==== Data to process
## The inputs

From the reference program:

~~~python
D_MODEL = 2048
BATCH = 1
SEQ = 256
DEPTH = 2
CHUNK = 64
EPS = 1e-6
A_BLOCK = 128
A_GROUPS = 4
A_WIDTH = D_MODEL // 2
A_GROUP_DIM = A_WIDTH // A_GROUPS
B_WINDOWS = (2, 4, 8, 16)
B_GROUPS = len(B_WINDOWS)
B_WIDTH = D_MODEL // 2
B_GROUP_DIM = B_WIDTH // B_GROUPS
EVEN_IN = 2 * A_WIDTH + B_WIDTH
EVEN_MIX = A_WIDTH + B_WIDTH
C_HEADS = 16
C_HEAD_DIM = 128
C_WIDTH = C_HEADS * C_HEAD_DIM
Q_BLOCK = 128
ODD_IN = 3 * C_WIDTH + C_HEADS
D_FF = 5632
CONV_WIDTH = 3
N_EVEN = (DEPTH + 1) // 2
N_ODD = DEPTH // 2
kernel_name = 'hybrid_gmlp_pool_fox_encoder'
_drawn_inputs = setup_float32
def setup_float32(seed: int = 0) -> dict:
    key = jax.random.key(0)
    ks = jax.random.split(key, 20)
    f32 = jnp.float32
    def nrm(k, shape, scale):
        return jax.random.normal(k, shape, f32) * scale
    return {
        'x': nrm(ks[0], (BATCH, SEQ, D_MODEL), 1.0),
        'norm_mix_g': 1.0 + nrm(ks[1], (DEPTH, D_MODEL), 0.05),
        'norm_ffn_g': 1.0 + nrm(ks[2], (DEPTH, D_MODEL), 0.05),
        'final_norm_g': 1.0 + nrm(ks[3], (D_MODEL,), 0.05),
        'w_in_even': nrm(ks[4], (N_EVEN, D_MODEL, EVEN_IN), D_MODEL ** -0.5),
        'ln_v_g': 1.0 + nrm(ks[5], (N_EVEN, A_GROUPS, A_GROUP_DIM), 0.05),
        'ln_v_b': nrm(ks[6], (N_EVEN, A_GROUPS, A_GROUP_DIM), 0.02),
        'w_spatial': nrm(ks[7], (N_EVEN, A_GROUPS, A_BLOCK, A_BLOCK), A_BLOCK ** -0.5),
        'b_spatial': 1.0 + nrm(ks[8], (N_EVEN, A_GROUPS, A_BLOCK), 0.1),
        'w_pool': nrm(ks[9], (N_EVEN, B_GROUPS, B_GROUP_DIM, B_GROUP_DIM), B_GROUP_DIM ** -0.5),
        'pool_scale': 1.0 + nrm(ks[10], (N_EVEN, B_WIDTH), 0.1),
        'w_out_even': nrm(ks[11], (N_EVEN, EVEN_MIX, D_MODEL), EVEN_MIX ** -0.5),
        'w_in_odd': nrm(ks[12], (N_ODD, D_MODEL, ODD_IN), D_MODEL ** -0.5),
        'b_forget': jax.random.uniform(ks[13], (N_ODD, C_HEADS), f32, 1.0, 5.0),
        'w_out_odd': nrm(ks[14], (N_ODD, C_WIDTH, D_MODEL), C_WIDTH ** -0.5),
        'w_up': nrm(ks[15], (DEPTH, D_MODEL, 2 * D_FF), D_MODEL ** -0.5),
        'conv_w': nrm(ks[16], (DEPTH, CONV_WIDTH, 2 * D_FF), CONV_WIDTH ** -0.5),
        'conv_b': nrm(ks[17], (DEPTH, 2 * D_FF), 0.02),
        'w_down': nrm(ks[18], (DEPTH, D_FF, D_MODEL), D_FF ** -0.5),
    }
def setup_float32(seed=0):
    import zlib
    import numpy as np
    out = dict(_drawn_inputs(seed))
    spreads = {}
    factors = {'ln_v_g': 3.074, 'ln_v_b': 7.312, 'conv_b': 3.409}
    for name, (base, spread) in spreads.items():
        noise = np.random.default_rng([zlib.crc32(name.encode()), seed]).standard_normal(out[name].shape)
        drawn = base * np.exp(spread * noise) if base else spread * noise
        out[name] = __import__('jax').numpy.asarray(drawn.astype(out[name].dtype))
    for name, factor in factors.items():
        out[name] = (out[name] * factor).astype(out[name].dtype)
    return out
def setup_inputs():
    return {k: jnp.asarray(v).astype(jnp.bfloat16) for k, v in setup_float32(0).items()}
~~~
========
• Work to be completed
Set down exactly the lines of the data above, beginning with the line that has "key = jax.random.key(0)" and ending with the line that has "D_MODEL, ODD_IN), D_MODEL", and no others.

• Solution to the problem
    key = jax.random.key(0)
    ks = jax.random.split(key, 20)
    f32 = jnp.float32
    def nrm(k, shape, scale):
        return jax.random.normal(k, shape, f32) * scale
    return {
        'x': nrm(ks[0], (BATCH, SEQ, D_MODEL), 1.0),
        'norm_mix_g': 1.0 + nrm(ks[1], (DEPTH, D_MODEL), 0.05),
        'norm_ffn_g': 1.0 + nrm(ks[2], (DEPTH, D_MODEL), 0.05),
        'final_norm_g': 1.0 + nrm(ks[3], (D_MODEL,), 0.05),
        'w_in_even': nrm(ks[4], (N_EVEN, D_MODEL, EVEN_IN), D_MODEL ** -0.5),
        'ln_v_g': 1.0 + nrm(ks[5], (N_EVEN, A_GROUPS, A_GROUP_DIM), 0.05),
        'ln_v_b': nrm(ks[6], (N_EVEN, A_GROUPS, A_GROUP_DIM), 0.02),
        'w_spatial': nrm(ks[7], (N_EVEN, A_GROUPS, A_BLOCK, A_BLOCK), A_BLOCK ** -0.5),
        'b_spatial': 1.0 + nrm(ks[8], (N_EVEN, A_GROUPS, A_BLOCK), 0.1),
        'w_pool': nrm(ks[9], (N_EVEN, B_GROUPS, B_GROUP_DIM, B_GROUP_DIM), B_GROUP_DIM ** -0.5),
        'pool_scale': 1.0 + nrm(ks[10], (N_EVEN, B_WIDTH), 0.1),
        'w_out_even': nrm(ks[11], (N_EVEN, EVEN_MIX, D_MODEL), EVEN_MIX ** -0.5),
        'w_in_odd': nrm(ks[12], (N_ODD, D_MODEL, ODD_IN), D_MODEL ** -0.5),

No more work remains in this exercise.